= TASK INSTRUCTIONS =
Using the records below, find every line that includes "else" and copy it.
BEGIN EXERCISE INPUTS
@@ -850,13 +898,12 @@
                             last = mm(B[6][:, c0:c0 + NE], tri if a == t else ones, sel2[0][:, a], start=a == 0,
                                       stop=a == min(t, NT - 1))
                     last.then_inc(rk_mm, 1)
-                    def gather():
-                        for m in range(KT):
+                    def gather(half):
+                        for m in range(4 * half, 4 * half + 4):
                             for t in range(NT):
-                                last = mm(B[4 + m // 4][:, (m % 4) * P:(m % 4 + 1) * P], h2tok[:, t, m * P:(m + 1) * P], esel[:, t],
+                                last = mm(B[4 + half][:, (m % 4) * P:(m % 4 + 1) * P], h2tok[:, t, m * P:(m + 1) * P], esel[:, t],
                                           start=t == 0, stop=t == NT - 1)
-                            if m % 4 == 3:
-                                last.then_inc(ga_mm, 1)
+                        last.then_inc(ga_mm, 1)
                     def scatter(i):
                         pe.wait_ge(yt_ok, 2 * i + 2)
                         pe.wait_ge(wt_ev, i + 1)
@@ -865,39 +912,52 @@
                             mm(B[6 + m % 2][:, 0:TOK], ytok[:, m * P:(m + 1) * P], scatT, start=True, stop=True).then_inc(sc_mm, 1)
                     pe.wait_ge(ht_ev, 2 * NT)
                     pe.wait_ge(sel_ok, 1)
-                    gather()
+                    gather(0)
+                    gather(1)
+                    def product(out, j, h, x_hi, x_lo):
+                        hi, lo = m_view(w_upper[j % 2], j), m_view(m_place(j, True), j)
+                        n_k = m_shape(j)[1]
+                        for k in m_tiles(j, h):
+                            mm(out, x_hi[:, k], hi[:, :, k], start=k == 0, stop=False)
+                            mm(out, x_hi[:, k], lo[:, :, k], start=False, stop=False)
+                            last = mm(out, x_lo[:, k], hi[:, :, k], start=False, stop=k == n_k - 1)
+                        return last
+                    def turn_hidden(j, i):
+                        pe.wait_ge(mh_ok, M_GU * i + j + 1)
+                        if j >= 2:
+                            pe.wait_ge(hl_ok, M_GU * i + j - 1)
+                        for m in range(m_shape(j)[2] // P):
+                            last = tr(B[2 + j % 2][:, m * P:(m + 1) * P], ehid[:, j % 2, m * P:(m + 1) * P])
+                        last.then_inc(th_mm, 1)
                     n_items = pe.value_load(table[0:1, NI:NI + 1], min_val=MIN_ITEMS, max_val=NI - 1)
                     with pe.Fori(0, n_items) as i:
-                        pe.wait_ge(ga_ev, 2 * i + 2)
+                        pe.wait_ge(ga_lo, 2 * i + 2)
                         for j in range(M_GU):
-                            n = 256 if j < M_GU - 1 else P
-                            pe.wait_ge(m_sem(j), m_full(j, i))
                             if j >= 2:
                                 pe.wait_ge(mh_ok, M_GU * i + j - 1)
END EXERCISE INPUTS
= WRITTEN RESPONSE =
                             last = mm(B[6][:, c0:c0 + NE], tri if a == t else ones, sel2[0][:, a], start=a == 0,
-                            n = 256 if j < M_GU - 1 else P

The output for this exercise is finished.